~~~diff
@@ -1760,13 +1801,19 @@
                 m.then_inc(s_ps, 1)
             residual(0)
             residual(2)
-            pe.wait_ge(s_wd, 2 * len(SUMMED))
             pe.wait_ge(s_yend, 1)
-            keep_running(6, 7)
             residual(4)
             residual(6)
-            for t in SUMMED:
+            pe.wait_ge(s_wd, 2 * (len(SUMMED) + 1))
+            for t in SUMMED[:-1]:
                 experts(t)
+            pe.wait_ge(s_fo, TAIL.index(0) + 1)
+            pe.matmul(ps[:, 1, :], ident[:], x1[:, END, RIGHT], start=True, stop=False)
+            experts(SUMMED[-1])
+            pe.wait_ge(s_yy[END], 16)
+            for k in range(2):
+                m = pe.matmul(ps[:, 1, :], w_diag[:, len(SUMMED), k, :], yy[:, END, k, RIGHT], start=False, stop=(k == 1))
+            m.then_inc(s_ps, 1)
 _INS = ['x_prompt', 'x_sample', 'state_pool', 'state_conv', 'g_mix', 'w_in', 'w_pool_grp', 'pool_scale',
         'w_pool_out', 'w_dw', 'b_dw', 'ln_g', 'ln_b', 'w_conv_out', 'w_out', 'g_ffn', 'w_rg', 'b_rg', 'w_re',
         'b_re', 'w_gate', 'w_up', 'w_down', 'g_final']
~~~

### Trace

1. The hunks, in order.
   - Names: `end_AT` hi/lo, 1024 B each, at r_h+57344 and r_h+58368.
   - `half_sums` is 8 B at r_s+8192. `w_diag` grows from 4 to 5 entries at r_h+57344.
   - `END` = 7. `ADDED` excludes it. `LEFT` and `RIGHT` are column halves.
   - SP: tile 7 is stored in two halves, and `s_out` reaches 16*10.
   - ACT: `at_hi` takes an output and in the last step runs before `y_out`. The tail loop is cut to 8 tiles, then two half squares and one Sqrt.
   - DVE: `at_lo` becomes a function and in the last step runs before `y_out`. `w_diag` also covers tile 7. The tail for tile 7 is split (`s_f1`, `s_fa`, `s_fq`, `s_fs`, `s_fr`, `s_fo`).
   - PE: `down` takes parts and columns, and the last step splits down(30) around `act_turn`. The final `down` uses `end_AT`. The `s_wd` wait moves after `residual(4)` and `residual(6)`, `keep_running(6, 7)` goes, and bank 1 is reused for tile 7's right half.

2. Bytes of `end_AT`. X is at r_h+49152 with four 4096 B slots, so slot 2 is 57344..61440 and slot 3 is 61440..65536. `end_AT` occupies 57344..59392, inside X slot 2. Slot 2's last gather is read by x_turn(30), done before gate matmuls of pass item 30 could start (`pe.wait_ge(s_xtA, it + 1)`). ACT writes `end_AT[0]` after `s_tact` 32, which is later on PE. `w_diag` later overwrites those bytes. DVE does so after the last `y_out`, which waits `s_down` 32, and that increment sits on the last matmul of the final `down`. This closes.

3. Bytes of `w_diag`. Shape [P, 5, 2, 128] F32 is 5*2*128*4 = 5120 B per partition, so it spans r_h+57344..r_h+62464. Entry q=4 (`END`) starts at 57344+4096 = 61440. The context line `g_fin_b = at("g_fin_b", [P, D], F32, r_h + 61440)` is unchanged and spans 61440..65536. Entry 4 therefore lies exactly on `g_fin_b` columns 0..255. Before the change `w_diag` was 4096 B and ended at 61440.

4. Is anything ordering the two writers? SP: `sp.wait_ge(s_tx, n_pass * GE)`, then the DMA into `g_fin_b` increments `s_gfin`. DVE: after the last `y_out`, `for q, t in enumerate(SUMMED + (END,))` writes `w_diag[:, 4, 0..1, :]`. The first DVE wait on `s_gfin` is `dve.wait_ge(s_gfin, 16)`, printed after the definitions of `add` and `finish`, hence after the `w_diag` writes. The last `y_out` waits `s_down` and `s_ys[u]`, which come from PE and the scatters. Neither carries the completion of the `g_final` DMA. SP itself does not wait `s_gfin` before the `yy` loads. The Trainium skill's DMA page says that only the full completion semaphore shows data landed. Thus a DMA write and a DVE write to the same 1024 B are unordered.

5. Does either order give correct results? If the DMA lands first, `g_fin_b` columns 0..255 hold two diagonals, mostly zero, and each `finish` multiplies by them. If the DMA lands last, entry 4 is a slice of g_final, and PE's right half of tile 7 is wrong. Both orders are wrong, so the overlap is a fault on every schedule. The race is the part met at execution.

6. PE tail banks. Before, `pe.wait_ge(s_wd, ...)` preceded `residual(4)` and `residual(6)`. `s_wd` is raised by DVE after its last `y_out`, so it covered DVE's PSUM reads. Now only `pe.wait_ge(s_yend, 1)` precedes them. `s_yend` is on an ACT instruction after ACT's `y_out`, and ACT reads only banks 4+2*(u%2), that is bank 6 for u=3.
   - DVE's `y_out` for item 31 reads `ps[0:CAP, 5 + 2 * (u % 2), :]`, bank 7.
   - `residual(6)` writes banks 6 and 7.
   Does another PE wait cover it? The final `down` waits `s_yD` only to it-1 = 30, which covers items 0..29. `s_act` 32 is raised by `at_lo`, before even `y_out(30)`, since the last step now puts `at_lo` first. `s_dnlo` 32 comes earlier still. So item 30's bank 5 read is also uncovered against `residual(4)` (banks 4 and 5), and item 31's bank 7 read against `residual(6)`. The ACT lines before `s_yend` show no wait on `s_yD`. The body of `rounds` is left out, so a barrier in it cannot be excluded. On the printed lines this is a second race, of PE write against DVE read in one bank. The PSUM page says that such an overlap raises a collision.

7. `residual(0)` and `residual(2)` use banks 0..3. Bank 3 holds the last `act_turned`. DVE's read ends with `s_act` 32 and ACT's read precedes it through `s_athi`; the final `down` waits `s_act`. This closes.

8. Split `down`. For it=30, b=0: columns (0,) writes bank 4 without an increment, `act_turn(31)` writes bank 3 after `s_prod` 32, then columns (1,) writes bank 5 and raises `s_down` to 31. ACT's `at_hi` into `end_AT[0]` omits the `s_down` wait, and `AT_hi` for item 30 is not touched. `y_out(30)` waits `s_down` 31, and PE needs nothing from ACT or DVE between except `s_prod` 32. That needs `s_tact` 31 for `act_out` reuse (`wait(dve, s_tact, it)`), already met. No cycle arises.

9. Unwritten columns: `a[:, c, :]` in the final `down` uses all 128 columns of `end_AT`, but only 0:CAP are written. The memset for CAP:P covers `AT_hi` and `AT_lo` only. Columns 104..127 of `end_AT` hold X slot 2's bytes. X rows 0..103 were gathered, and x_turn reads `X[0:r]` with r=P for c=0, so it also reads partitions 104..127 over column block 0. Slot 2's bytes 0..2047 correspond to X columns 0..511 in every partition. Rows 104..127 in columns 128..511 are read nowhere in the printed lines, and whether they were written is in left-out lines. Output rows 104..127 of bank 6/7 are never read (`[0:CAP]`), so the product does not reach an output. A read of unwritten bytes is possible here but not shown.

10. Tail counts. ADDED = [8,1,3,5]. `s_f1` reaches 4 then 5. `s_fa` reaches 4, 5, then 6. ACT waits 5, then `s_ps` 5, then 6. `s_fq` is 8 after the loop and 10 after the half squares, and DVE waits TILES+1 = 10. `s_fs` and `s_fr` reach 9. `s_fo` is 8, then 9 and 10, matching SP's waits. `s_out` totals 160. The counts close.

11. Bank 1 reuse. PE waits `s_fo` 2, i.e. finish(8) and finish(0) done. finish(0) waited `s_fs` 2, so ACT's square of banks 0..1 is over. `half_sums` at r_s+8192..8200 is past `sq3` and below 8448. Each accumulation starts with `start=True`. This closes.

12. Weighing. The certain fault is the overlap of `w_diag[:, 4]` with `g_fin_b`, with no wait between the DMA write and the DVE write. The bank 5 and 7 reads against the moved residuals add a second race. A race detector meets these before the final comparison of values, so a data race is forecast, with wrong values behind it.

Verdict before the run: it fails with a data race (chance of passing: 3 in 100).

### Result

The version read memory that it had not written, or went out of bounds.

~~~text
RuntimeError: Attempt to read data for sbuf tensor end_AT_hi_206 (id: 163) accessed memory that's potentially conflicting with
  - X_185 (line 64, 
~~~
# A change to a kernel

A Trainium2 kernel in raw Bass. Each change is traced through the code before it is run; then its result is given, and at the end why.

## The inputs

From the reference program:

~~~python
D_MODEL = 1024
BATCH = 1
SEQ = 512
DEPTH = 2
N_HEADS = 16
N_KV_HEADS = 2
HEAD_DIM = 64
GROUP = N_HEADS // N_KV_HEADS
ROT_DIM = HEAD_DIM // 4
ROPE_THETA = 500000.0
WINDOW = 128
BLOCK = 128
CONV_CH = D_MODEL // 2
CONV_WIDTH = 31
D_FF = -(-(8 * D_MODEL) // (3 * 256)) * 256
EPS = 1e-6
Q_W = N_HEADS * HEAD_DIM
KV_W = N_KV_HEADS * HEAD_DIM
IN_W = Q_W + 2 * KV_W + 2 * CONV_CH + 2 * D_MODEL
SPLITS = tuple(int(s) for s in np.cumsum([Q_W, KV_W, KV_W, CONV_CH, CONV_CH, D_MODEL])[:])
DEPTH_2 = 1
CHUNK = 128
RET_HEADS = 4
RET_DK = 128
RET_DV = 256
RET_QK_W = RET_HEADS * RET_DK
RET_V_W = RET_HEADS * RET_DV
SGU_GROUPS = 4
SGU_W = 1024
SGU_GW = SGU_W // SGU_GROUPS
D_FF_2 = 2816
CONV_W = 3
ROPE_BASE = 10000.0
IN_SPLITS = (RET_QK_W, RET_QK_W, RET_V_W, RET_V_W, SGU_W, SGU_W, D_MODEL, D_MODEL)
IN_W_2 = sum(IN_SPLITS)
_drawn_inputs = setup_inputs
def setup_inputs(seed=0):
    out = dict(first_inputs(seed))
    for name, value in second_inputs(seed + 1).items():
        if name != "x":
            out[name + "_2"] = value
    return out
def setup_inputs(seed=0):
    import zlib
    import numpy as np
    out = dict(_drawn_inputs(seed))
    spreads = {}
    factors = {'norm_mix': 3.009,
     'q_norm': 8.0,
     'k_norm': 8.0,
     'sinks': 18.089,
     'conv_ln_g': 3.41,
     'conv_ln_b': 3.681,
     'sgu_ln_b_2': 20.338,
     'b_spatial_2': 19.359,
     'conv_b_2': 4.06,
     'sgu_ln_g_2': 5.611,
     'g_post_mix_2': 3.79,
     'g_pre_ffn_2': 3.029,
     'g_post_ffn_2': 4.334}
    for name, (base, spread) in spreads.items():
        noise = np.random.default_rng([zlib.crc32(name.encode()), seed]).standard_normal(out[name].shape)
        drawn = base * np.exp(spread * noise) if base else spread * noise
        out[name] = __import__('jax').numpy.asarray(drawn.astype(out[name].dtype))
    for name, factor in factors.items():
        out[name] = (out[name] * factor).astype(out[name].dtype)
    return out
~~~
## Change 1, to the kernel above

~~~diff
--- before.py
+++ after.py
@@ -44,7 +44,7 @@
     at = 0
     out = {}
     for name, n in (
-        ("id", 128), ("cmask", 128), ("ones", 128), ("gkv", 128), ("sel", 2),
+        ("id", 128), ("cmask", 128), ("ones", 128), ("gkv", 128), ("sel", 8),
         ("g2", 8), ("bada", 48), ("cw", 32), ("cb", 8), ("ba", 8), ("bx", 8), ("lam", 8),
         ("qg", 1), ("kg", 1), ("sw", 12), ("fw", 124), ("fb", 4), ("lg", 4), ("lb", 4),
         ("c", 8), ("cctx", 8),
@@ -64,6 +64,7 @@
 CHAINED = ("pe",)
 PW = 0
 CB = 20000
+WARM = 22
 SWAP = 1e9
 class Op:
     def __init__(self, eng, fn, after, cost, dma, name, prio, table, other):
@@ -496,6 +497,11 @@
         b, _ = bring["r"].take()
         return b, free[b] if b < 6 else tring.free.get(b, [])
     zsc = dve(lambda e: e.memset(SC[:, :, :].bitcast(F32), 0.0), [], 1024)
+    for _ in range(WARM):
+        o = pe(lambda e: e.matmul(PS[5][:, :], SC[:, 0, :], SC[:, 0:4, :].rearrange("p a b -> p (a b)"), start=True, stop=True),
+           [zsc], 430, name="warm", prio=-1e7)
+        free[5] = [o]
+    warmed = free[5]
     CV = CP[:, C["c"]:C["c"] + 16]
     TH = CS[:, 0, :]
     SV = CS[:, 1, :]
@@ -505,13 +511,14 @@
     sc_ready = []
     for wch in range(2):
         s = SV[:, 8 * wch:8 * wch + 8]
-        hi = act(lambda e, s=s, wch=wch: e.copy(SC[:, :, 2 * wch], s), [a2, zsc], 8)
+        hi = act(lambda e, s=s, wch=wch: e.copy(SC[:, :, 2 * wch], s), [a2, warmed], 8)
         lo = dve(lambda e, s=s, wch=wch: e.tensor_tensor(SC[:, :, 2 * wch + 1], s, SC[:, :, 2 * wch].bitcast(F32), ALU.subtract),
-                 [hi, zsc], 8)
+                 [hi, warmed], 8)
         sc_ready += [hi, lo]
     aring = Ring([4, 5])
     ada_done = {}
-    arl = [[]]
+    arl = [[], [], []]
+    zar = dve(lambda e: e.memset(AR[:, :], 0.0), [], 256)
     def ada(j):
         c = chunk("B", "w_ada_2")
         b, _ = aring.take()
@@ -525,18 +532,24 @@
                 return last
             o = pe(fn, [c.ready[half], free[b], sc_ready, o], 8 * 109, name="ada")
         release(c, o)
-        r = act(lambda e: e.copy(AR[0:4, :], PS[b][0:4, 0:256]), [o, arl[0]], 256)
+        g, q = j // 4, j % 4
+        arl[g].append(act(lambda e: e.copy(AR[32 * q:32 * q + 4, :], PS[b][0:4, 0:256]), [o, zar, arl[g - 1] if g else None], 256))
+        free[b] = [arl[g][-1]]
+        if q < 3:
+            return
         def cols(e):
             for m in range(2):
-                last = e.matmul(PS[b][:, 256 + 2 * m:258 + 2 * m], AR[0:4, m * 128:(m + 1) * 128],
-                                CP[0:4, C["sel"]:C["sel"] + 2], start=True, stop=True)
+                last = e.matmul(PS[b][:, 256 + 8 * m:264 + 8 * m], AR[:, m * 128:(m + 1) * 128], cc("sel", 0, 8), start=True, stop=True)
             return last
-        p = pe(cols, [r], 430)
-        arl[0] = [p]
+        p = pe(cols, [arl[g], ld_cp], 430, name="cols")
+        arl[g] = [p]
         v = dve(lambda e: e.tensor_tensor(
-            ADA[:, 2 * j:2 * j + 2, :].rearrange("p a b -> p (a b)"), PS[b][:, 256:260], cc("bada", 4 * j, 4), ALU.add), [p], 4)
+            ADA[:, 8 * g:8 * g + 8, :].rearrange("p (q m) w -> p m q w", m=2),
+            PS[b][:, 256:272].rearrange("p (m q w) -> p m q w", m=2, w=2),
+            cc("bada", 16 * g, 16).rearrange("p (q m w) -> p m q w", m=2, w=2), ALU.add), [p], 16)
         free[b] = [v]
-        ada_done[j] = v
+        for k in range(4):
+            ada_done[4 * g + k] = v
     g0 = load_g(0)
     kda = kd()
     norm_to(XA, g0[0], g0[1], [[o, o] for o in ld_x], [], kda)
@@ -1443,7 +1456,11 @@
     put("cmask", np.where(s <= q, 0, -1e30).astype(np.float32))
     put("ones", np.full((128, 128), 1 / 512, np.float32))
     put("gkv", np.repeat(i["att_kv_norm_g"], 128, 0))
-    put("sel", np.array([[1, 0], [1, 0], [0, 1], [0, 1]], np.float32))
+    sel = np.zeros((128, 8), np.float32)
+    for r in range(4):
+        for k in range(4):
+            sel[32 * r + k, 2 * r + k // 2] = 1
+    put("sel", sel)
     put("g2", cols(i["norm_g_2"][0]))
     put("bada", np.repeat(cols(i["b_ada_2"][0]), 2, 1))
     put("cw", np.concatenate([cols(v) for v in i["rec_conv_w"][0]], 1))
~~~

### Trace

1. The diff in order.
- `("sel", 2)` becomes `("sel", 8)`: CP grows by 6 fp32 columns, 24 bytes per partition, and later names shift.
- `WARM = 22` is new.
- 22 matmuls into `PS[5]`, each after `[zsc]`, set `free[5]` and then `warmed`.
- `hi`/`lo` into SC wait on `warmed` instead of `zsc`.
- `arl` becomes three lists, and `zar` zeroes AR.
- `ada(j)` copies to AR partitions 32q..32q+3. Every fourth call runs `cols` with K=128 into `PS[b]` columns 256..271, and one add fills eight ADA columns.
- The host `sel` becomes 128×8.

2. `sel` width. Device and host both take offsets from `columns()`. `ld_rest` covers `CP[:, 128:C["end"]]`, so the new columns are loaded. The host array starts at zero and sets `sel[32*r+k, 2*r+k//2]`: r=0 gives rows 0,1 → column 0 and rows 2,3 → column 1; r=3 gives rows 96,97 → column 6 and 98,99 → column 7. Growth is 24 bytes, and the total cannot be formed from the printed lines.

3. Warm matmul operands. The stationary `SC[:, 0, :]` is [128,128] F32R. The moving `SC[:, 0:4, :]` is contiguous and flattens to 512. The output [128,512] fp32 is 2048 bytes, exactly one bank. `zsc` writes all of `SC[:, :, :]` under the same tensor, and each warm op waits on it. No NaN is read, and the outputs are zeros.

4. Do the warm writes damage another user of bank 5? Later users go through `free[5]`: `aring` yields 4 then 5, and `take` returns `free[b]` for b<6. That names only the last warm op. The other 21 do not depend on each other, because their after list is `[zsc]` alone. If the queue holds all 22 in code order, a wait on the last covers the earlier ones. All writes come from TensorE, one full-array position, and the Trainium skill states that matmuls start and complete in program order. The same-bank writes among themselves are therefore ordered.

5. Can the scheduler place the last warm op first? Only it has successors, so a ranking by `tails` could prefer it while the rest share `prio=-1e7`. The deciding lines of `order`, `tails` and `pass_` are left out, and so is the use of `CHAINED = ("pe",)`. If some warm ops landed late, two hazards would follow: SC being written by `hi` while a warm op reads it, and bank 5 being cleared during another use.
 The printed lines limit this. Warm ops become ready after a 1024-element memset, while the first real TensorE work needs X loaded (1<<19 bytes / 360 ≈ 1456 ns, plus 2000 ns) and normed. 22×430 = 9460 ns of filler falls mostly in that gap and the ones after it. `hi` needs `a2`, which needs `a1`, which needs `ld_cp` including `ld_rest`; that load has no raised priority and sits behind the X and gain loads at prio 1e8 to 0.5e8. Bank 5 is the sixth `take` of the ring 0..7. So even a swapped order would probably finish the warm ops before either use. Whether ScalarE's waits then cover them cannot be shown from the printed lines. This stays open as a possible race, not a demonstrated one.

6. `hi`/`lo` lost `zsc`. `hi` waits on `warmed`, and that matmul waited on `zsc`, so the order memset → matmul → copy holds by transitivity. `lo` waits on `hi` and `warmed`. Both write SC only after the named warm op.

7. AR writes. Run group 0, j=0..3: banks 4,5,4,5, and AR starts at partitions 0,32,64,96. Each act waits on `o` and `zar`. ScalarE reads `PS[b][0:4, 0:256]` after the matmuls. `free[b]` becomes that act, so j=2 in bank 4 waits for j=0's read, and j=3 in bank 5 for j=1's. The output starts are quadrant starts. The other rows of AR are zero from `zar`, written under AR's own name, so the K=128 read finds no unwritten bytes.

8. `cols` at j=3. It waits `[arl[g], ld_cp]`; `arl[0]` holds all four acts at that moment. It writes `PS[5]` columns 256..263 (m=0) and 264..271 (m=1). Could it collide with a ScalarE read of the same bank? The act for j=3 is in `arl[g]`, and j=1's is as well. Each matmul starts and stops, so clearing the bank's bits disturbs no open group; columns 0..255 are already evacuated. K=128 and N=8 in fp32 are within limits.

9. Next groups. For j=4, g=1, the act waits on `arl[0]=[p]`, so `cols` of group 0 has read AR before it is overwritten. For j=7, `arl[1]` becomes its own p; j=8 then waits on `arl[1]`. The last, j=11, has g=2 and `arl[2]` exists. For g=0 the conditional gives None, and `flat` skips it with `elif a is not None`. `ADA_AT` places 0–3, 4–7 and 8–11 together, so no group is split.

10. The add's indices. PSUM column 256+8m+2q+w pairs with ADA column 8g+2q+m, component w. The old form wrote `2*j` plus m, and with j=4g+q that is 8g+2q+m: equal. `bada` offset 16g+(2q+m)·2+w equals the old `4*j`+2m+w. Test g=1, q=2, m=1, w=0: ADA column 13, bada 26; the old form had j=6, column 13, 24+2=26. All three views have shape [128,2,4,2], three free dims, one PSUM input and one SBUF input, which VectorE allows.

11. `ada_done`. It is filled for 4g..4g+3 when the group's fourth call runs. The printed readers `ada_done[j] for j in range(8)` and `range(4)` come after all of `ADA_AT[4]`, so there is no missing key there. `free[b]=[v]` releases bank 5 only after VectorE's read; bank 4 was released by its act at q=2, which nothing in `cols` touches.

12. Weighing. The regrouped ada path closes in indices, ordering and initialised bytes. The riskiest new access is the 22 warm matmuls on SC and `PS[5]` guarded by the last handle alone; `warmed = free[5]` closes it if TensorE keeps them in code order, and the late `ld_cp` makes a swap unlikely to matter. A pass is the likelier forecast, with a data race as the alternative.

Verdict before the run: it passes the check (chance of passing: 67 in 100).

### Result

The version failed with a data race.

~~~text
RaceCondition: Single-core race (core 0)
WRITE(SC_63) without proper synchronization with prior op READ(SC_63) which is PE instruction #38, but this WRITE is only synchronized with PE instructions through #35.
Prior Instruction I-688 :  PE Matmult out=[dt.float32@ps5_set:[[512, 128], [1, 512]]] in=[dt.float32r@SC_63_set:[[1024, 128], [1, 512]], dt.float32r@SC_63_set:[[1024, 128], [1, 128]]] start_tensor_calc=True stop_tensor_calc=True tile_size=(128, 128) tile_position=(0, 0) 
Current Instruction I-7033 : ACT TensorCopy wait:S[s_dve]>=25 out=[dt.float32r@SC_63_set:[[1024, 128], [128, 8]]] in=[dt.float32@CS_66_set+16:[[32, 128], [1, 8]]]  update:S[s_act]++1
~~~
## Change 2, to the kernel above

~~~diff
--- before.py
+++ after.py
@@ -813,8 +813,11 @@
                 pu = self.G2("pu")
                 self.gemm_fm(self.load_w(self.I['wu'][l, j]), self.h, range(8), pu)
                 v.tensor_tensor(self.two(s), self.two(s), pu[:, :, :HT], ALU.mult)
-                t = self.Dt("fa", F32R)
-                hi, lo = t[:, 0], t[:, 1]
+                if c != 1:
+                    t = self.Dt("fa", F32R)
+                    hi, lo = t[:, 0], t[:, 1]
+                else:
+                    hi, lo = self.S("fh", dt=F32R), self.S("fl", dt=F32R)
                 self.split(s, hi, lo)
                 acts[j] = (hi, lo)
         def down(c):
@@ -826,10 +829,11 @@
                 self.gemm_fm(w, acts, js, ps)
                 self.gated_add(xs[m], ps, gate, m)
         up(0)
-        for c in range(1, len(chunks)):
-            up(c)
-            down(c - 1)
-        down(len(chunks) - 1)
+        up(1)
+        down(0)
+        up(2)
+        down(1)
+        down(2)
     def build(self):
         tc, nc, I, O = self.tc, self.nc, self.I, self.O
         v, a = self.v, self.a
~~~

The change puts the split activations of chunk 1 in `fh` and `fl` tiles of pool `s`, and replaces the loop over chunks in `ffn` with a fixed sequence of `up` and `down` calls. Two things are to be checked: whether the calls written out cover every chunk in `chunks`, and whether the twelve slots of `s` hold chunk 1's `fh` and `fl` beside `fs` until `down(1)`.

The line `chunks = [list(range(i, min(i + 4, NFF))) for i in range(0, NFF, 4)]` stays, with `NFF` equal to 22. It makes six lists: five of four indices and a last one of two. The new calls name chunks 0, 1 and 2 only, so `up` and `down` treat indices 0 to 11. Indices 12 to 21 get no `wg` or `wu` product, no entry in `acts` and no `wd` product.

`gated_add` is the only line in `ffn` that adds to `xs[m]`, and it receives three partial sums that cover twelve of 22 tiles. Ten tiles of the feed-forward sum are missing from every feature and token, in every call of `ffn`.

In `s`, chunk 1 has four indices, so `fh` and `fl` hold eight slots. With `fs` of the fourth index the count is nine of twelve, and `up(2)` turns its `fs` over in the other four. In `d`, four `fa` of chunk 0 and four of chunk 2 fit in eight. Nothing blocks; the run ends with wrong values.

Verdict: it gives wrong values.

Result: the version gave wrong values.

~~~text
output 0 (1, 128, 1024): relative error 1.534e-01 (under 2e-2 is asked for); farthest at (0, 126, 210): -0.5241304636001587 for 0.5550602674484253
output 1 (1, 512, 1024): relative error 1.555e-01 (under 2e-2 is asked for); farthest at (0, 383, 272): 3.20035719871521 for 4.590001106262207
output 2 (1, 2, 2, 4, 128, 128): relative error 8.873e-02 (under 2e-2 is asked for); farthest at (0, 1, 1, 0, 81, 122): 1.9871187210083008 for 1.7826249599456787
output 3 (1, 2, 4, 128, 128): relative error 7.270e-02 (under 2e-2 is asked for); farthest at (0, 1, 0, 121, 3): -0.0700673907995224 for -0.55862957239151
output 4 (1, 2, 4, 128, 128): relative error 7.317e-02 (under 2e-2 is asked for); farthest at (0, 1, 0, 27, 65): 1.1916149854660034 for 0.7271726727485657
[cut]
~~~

────────

• **EXERCISE DIRECTIONS**:
Print the lines above from the one with "are column halves." through the one with "7's right half.", both included, exactly as written and nothing more.

• **FINISHED TASK**:
   - `END` = 7. `ADDED` excludes it. `LEFT` and `RIGHT` are column halves.
   - SP: tile 7 is stored in two halves, and `s_out` reaches 16*10.
   - ACT: `at_hi` takes an output and in the last step runs before `y_out`. The tail loop is cut to 8 tiles, then two half squares and one Sqrt.
   - DVE: `at_lo` becomes a function and in the last step runs before `y_out`. `w_diag` also covers tile 7. The tail for tile 7 is split (`s_f1`, `s_fa`, `s_fq`, `s_fs`, `s_fr`, `s_fo`).
   - PE: `down` takes parts and columns, and the last step splits down(30) around `act_turn`. The final `down` uses `end_AT`. The `s_wd` wait moves after `residual(4)` and `residual(6)`, `keep_running(6, 7)` goes, and bank 1 is reused for tile 7's right half.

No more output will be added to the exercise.